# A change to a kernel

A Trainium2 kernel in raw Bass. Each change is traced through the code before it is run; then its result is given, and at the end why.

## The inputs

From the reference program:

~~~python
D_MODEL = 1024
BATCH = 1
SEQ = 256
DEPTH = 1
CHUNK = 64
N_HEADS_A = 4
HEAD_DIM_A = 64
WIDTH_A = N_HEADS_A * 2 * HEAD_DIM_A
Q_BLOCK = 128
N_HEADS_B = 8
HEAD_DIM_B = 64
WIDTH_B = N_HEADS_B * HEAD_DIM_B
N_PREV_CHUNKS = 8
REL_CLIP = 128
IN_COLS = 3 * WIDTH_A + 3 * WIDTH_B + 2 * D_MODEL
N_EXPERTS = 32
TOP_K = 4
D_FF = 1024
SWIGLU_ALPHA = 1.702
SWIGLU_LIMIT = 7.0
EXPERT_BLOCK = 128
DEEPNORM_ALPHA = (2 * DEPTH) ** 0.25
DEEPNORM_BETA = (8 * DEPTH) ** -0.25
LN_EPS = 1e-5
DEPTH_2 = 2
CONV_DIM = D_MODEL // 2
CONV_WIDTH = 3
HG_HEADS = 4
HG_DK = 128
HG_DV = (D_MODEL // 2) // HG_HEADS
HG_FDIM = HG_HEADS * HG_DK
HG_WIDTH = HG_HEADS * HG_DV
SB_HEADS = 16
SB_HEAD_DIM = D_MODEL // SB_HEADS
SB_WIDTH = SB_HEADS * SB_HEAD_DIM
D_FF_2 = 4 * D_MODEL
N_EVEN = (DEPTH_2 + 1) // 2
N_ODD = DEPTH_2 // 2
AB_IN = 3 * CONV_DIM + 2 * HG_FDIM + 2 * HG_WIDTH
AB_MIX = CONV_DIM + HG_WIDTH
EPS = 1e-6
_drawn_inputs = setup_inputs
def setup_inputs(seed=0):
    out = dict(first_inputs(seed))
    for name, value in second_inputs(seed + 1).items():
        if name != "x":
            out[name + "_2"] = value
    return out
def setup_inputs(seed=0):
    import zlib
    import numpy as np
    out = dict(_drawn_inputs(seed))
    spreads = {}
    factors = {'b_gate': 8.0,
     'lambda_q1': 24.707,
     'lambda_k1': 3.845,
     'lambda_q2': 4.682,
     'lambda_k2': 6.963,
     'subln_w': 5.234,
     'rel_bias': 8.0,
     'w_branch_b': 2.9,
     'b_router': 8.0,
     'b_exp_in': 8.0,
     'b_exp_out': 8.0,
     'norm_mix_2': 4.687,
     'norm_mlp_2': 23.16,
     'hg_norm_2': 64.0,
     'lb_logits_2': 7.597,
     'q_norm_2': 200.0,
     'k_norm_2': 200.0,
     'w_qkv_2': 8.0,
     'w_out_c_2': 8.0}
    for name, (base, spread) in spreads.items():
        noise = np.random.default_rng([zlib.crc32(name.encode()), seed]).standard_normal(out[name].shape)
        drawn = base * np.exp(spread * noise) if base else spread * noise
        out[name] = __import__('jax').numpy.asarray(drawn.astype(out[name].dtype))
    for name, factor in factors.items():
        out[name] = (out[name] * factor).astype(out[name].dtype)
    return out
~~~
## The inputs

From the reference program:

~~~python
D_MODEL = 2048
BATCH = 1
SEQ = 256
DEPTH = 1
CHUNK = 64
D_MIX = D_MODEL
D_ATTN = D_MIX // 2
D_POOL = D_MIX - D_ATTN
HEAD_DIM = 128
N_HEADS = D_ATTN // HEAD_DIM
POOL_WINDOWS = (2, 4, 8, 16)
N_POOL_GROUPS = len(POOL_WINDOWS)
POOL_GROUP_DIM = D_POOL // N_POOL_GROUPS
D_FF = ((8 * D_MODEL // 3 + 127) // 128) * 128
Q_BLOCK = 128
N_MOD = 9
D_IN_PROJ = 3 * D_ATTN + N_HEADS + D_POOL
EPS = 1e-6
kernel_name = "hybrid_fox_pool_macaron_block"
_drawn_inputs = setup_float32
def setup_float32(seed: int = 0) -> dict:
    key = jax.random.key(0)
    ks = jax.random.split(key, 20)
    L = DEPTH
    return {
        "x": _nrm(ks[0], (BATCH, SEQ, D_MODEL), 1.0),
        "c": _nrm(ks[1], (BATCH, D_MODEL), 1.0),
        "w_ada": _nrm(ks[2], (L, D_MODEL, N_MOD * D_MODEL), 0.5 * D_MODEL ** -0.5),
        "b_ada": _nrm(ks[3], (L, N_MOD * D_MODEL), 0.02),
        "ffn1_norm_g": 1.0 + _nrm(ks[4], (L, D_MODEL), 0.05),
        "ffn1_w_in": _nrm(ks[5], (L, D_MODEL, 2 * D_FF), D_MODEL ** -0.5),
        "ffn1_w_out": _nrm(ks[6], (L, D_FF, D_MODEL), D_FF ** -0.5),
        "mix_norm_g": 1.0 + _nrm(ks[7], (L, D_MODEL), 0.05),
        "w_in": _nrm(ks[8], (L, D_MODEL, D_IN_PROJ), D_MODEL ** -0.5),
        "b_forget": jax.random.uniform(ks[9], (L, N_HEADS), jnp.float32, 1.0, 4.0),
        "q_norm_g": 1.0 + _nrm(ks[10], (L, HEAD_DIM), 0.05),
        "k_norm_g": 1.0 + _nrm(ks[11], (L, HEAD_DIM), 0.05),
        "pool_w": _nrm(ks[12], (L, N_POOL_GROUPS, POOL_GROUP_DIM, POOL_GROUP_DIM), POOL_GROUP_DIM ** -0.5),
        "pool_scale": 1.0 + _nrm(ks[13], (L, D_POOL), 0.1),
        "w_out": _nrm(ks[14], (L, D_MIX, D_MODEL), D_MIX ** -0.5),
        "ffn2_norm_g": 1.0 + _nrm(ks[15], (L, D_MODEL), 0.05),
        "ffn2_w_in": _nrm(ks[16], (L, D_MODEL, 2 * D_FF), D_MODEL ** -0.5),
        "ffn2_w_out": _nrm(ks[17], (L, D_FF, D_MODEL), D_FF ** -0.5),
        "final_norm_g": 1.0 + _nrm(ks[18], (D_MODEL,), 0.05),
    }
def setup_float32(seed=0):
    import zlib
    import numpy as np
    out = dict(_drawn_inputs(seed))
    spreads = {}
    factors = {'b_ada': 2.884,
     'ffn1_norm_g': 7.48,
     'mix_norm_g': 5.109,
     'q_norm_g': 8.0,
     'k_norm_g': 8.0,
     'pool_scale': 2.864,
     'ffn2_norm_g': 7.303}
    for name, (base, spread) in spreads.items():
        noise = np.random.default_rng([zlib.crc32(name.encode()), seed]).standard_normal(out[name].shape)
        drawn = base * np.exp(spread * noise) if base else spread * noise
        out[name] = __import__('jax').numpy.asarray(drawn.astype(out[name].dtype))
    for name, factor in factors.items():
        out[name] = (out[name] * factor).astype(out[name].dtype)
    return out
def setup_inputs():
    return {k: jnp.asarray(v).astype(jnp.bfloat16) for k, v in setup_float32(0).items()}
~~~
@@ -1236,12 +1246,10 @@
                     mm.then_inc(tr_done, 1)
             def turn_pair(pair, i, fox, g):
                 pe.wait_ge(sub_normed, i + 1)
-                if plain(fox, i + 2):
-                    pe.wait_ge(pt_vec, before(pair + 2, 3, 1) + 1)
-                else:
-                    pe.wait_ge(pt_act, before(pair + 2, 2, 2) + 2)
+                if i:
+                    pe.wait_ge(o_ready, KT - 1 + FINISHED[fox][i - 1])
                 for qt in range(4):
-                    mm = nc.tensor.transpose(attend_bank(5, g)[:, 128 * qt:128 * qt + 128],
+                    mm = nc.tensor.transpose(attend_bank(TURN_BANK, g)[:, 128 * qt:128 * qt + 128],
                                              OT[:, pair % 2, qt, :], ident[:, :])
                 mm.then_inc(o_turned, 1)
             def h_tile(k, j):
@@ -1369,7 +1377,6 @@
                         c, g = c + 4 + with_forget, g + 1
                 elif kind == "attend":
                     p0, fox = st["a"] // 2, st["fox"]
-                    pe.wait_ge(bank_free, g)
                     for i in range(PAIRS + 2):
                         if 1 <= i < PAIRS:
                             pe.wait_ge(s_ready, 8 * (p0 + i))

——————

## What the task requires
Copy each line of the listing that holds the word "BATCH".

## Result
BATCH = 1
BATCH = 1
        "x": _nrm(ks[0], (BATCH, SEQ, D_MODEL), 1.0),
        "c": _nrm(ks[1], (BATCH, D_MODEL), 1.0),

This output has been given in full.